▸ Problem requirements
Locate the string "lines" in the listing below. Copy every line where it is found.

▸ Extracted data
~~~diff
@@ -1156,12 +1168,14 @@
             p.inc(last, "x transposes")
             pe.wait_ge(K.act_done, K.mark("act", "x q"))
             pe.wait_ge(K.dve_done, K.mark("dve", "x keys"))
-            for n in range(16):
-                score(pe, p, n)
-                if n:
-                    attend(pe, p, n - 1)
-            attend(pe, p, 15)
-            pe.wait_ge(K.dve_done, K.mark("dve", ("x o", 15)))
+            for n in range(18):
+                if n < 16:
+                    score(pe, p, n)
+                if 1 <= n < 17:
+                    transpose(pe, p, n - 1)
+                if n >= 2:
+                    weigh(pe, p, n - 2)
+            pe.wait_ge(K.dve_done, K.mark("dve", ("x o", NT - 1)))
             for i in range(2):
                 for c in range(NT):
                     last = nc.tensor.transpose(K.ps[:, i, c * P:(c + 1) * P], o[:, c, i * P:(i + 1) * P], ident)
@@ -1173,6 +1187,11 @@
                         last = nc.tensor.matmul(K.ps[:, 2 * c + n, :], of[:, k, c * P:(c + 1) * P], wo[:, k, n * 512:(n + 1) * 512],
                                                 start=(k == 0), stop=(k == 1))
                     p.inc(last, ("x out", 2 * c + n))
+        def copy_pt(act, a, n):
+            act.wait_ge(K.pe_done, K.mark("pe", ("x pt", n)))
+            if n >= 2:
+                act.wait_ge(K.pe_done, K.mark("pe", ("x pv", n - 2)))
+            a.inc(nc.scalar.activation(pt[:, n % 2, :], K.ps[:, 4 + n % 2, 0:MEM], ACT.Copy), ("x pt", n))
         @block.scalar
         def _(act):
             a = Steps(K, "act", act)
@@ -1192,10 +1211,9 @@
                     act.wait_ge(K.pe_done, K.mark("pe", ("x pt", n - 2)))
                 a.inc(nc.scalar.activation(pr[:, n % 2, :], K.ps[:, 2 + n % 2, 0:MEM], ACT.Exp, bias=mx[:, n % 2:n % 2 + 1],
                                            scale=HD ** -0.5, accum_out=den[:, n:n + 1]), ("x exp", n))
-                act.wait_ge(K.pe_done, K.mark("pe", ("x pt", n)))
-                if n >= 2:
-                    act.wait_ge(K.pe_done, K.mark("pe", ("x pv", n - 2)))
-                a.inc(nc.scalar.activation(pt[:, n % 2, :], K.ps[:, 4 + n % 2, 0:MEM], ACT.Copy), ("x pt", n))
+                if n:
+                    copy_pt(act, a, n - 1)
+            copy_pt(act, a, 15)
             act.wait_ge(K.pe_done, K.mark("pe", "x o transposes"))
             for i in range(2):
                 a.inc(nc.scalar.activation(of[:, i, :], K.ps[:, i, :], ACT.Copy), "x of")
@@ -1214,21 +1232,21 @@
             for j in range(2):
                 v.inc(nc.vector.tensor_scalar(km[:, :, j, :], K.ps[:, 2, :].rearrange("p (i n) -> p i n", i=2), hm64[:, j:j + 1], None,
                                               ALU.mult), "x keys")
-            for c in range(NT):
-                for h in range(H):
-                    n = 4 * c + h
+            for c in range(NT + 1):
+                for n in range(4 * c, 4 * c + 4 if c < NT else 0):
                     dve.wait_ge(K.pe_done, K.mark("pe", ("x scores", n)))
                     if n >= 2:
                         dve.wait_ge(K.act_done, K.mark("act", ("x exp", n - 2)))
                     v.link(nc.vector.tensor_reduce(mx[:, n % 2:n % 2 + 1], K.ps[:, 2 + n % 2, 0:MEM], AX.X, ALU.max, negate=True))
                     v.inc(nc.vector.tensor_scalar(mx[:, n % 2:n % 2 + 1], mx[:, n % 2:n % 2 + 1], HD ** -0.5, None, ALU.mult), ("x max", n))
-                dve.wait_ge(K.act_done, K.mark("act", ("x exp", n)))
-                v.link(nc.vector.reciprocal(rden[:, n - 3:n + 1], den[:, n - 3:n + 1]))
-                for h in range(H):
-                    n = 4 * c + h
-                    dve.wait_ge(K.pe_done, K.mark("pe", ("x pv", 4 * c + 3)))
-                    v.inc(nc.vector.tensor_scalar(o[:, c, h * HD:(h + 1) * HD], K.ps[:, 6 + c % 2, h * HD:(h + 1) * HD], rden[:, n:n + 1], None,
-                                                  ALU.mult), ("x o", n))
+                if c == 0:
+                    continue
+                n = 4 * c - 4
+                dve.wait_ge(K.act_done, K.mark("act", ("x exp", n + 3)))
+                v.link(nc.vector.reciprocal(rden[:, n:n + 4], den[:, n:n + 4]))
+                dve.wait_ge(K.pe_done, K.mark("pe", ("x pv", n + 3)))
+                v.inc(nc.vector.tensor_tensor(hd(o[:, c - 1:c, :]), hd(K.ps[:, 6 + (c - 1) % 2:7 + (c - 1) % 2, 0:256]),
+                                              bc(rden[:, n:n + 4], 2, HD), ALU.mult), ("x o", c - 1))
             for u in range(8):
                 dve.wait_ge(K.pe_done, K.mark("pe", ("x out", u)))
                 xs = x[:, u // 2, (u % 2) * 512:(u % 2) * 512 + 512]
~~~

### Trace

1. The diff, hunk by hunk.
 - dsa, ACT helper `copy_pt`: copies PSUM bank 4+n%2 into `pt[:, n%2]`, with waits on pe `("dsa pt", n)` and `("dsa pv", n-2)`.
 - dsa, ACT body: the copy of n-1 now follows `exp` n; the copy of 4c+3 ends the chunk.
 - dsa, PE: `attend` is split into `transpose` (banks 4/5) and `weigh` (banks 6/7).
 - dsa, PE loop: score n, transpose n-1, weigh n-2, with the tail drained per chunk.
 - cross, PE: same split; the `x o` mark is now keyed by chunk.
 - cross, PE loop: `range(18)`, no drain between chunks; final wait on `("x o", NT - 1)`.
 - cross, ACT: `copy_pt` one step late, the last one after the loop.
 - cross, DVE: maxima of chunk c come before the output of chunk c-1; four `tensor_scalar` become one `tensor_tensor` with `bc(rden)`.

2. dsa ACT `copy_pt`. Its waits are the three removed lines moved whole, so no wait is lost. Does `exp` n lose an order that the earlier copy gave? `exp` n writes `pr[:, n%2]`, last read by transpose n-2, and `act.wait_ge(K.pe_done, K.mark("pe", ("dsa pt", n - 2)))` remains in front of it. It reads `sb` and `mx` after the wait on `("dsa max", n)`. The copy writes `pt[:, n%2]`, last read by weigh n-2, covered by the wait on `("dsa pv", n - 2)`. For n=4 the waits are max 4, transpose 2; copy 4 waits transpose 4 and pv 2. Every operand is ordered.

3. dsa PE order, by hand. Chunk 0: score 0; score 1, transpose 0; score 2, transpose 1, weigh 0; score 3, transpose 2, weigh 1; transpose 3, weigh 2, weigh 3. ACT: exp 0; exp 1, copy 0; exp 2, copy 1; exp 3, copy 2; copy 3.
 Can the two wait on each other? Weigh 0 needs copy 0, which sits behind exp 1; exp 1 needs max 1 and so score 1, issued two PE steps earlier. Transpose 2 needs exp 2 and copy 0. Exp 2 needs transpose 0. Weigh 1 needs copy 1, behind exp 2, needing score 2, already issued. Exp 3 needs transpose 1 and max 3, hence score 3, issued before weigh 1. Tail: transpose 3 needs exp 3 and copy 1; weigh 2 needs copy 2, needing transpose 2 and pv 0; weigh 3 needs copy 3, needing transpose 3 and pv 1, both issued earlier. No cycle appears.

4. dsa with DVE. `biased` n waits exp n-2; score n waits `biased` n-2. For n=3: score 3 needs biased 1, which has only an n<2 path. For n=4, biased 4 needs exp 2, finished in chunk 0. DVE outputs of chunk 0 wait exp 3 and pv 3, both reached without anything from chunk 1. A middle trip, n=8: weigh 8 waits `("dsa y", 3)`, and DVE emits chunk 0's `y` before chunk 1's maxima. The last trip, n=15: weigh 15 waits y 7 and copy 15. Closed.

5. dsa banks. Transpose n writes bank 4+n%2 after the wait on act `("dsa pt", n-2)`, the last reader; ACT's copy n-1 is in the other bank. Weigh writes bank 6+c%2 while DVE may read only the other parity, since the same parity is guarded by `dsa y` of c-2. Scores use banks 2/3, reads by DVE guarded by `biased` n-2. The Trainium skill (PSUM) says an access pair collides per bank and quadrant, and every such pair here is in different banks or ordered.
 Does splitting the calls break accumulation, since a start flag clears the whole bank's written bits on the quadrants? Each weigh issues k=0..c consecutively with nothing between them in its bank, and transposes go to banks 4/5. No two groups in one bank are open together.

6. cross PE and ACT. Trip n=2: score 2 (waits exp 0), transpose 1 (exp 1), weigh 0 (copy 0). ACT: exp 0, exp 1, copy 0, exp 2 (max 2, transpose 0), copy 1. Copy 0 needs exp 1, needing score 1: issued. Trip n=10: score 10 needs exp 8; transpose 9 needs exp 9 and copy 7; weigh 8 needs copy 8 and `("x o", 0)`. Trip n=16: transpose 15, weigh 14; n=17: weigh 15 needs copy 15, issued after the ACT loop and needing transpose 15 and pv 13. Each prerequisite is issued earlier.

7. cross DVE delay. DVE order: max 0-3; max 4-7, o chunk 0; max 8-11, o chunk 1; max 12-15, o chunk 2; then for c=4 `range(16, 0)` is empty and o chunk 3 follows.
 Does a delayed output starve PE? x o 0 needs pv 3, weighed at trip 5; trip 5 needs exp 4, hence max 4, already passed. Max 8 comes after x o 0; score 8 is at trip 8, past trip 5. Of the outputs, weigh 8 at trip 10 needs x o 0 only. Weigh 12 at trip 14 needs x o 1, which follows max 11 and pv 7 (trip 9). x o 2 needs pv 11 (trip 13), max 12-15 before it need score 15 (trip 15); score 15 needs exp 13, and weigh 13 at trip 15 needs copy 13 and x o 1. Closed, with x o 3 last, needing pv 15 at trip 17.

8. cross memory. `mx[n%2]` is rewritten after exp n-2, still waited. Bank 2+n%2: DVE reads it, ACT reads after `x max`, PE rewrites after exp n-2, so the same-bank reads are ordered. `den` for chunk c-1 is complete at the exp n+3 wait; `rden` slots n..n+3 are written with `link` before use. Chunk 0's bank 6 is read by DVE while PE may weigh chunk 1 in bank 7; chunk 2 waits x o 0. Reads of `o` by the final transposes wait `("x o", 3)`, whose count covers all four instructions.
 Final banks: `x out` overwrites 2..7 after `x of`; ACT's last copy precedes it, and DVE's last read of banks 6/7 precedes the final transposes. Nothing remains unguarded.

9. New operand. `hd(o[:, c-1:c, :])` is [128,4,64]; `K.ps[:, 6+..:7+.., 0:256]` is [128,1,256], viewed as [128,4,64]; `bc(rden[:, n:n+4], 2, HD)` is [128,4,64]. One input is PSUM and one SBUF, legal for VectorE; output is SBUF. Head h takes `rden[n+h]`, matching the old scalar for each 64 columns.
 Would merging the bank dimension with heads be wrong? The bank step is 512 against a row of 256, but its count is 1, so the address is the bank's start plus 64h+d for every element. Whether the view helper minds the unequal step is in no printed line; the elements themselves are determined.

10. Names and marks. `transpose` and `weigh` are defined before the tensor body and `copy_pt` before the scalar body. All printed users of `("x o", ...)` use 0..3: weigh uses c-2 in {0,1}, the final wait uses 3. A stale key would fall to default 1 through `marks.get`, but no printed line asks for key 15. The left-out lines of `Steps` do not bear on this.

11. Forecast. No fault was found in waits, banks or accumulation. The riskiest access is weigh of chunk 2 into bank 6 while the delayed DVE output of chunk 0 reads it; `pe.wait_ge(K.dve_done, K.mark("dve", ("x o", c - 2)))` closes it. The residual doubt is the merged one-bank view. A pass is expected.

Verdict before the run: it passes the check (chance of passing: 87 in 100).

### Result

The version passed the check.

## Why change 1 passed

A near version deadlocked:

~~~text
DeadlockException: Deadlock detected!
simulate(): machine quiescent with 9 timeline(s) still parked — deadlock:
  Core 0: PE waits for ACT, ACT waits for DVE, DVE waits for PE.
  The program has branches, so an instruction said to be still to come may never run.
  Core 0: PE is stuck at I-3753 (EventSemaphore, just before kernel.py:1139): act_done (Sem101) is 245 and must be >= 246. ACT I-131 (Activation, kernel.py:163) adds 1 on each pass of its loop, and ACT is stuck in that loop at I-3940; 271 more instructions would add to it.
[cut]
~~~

▸ Your solution
2. dsa ACT `copy_pt`. Its waits are the three removed lines moved whole, so no wait is lost. Does `exp` n lose an order that the earlier copy gave? `exp` n writes `pr[:, n%2]`, last read by transpose n-2, and `act.wait_ge(K.pe_done, K.mark("pe", ("dsa pt", n - 2)))` remains in front of it. It reads `sb` and `mx` after the wait on `("dsa max", n)`. The copy writes `pt[:, n%2]`, last read by weigh n-2, covered by the wait on `("dsa pv", n - 2)`. For n=4 the waits are max 4, transpose 2; copy 4 waits transpose 4 and pv 2. Every operand is ordered.
10. Names and marks. `transpose` and `weigh` are defined before the tensor body and `copy_pt` before the scalar body. All printed users of `("x o", ...)` use 0..3: weigh uses c-2 in {0,1}, the final wait uses 3. A stale key would fall to default 1 through `marks.get`, but no printed line asks for key 15. The left-out lines of `Steps` do not bear on this.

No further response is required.